[Records contained in a dataset]
┏━━

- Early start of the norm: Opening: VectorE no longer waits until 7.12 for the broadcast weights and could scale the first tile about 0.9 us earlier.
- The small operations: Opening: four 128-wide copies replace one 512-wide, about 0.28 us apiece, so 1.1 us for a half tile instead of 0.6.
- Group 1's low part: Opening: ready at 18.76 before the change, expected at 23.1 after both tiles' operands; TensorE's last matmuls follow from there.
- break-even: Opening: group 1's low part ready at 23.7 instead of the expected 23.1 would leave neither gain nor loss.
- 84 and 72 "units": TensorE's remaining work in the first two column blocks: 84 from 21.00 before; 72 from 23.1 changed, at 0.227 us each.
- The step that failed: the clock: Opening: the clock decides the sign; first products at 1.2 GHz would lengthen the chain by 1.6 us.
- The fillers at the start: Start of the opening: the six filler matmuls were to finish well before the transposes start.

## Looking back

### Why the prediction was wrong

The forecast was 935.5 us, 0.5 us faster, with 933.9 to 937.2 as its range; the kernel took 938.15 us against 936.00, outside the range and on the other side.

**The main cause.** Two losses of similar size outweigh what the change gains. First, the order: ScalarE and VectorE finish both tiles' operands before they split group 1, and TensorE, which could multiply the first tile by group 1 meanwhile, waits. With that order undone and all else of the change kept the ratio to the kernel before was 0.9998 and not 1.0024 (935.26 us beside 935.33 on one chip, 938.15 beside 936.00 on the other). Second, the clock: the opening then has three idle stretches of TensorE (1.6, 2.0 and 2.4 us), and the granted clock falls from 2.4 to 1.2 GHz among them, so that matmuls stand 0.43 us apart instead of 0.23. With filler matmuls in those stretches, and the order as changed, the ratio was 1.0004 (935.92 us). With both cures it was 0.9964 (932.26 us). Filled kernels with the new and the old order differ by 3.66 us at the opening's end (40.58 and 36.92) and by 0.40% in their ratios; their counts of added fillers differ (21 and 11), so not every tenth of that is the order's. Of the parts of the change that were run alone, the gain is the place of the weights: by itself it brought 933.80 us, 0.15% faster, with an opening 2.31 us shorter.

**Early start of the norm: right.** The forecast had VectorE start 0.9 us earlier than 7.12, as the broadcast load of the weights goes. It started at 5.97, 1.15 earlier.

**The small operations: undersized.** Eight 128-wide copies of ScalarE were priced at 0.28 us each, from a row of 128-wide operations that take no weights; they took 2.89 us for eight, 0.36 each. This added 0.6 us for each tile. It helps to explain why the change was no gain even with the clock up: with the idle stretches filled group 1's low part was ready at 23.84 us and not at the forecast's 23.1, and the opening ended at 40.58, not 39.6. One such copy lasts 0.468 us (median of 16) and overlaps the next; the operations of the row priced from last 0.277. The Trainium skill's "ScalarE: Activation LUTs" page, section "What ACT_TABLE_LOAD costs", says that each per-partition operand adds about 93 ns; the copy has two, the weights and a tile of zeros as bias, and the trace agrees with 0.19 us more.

┗━━
┏━━

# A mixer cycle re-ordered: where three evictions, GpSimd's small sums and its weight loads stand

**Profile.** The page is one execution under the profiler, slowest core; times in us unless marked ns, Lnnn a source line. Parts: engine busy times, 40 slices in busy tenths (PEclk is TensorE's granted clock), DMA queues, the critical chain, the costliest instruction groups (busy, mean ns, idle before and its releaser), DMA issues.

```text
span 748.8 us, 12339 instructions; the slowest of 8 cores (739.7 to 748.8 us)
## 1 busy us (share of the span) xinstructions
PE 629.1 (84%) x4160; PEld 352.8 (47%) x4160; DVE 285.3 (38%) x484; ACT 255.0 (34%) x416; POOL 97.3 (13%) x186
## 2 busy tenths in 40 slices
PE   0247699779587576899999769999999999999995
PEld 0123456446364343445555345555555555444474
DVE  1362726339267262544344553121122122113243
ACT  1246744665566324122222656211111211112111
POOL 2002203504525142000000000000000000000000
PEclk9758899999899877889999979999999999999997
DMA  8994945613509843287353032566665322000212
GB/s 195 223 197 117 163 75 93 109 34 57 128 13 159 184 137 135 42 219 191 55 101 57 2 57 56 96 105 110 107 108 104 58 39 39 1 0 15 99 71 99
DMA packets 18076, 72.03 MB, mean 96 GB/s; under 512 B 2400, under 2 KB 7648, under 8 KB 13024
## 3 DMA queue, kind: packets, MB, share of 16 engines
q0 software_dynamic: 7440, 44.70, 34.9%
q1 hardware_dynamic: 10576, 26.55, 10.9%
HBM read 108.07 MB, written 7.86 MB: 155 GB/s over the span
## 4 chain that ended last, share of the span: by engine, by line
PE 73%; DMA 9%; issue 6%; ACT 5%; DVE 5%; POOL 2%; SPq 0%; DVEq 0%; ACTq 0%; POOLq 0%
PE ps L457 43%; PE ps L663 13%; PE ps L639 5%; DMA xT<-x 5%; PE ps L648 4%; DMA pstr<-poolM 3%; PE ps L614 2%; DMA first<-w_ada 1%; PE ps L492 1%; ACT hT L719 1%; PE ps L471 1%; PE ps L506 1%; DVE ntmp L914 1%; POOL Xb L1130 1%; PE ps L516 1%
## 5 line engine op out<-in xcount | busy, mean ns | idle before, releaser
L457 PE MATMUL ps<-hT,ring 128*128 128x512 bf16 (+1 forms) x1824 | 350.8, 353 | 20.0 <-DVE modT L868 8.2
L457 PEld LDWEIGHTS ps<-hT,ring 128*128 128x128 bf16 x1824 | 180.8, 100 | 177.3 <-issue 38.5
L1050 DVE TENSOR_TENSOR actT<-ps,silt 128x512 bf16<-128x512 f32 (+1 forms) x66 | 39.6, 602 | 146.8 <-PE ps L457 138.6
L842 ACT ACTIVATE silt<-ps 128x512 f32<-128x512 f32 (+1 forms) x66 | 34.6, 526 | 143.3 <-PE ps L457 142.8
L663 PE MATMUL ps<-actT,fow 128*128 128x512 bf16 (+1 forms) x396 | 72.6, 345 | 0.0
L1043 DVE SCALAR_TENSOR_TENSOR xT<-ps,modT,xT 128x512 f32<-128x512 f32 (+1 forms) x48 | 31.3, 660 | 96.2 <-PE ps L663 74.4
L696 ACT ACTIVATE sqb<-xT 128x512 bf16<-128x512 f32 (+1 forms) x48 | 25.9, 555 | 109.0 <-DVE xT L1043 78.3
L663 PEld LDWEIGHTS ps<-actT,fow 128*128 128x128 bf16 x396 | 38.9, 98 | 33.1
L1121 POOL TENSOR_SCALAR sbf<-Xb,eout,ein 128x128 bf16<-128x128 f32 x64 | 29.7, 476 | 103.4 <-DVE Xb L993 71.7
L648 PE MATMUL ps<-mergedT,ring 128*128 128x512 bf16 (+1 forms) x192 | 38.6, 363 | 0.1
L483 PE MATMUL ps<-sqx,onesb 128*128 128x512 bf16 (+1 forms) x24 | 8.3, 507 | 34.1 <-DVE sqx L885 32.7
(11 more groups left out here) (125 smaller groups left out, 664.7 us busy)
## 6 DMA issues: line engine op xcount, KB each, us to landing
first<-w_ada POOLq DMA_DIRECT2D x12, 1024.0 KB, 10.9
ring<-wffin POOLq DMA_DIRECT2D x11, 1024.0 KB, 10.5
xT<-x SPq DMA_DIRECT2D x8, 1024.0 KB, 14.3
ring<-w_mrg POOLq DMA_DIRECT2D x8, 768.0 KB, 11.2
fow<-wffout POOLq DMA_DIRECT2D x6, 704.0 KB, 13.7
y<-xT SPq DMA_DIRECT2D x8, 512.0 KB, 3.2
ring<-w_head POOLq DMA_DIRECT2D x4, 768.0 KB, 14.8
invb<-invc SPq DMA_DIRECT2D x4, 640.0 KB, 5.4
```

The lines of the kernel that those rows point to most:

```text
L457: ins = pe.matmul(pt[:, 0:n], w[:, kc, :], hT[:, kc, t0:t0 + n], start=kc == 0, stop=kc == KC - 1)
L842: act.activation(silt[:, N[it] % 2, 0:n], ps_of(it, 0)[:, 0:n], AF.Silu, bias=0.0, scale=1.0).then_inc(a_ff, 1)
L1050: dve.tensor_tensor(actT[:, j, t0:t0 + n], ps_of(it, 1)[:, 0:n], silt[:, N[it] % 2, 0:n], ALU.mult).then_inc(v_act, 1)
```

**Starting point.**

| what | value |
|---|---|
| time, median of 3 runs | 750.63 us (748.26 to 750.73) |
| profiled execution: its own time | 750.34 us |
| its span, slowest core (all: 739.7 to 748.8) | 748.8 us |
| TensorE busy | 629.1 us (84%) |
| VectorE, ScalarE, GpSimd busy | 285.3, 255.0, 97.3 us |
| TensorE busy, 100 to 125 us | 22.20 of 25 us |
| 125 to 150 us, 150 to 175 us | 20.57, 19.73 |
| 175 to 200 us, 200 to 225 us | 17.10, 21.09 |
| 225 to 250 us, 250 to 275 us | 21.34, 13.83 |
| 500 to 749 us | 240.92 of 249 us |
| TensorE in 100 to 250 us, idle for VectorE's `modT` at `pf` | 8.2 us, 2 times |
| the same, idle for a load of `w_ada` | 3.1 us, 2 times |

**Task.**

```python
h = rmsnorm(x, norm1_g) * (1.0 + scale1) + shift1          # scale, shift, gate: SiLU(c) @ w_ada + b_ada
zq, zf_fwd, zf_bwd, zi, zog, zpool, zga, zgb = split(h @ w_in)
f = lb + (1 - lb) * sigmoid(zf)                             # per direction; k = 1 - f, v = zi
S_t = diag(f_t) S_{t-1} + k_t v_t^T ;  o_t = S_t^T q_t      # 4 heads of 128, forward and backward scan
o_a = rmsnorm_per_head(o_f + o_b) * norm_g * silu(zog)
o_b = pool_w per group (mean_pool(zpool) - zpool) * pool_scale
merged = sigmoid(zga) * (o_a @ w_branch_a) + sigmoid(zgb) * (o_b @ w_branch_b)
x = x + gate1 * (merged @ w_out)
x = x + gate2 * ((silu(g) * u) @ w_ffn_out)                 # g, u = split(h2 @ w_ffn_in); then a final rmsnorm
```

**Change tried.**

┗━━
┏━━

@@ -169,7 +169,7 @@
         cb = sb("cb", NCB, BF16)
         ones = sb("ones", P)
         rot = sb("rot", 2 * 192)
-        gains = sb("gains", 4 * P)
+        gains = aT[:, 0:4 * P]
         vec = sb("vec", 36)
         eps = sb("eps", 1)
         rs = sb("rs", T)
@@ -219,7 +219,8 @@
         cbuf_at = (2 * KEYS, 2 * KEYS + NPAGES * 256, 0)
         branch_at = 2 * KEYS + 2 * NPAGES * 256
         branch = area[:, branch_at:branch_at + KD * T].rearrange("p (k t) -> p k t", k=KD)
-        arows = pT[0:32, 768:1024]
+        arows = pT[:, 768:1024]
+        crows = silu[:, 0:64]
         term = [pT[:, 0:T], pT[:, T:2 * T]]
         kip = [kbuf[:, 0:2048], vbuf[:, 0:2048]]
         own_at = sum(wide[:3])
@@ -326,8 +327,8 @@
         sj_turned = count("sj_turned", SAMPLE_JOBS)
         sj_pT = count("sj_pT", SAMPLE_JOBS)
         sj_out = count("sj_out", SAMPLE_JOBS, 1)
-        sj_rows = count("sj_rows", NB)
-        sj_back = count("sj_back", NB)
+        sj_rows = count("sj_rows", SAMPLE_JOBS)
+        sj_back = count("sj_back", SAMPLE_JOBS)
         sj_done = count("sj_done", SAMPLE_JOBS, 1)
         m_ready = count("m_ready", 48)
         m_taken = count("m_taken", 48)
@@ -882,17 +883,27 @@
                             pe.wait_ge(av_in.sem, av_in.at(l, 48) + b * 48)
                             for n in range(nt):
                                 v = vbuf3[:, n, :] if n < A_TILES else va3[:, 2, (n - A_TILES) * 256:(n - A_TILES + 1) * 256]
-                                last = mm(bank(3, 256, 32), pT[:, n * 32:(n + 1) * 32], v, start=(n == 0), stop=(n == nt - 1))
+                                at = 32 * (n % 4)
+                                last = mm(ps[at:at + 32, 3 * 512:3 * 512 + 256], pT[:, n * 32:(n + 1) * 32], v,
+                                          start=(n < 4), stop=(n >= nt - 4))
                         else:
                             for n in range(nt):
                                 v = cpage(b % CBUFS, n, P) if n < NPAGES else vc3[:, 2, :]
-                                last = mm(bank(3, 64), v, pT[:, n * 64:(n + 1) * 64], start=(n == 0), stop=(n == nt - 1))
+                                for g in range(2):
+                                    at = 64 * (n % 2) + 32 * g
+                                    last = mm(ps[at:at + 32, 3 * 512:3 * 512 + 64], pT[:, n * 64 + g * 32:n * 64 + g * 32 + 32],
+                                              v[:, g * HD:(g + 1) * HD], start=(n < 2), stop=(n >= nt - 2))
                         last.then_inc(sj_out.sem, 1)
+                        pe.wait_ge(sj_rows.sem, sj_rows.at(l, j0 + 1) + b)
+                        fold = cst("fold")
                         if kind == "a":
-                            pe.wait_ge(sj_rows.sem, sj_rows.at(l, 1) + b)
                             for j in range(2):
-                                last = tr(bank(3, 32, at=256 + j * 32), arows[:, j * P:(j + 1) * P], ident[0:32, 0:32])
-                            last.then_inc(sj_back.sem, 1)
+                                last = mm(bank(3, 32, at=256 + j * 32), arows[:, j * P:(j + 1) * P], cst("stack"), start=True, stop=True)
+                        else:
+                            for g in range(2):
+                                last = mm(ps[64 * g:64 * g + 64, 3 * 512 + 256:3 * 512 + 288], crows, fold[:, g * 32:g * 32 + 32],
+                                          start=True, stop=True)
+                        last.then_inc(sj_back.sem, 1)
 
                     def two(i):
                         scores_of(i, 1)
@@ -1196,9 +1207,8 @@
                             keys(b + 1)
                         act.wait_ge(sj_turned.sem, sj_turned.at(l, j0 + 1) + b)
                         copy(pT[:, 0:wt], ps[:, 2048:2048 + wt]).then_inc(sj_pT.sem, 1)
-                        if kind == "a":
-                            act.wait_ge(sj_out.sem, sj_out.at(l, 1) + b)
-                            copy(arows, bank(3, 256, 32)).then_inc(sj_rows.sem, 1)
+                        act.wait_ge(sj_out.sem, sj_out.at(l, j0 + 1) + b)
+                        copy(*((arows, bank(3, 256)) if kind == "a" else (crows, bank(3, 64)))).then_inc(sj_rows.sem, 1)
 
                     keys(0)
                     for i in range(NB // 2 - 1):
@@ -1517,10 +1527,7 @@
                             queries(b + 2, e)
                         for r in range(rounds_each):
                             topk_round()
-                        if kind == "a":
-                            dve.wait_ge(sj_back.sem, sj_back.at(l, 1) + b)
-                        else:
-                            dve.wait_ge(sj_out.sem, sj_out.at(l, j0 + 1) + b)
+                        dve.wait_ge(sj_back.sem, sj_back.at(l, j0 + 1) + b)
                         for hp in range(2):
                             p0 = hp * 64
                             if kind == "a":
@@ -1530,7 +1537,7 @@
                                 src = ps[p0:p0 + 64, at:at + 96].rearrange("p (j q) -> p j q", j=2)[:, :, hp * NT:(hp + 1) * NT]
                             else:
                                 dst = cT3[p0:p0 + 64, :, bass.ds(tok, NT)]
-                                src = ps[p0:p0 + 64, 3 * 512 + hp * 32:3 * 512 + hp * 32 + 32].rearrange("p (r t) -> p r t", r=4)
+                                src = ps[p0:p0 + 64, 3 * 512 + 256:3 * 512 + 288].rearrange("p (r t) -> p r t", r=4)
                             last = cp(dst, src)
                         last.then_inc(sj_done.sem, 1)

┗━━

• Requirement:
In the data above, find the line that contains "- Early start" and the line that contains "The forecast was". Repeat exactly those lines and every line between them, and only those.

• Answer section:
- Early start of the norm: Opening: VectorE no longer waits until 7.12 for the broadcast weights and could scale the first tile about 0.9 us earlier.
- The small operations: Opening: four 128-wide copies replace one 512-wide, about 0.28 us apiece, so 1.1 us for a half tile instead of 0.6.
- Group 1's low part: Opening: ready at 18.76 before the change, expected at 23.1 after both tiles' operands; TensorE's last matmuls follow from there.
- break-even: Opening: group 1's low part ready at 23.7 instead of the expected 23.1 would leave neither gain nor loss.
- 84 and 72 "units": TensorE's remaining work in the first two column blocks: 84 from 21.00 before; 72 from 23.1 changed, at 0.227 us each.
- The step that failed: the clock: Opening: the clock decides the sign; first products at 1.2 GHz would lengthen the chain by 1.6 us.
- The fillers at the start: Start of the opening: the six filler matmuls were to finish well before the transposes start.

## Looking back

### Why the prediction was wrong

The forecast was 935.5 us, 0.5 us faster, with 933.9 to 937.2 as its range; the kernel took 938.15 us against 936.00, outside the range and on the other side.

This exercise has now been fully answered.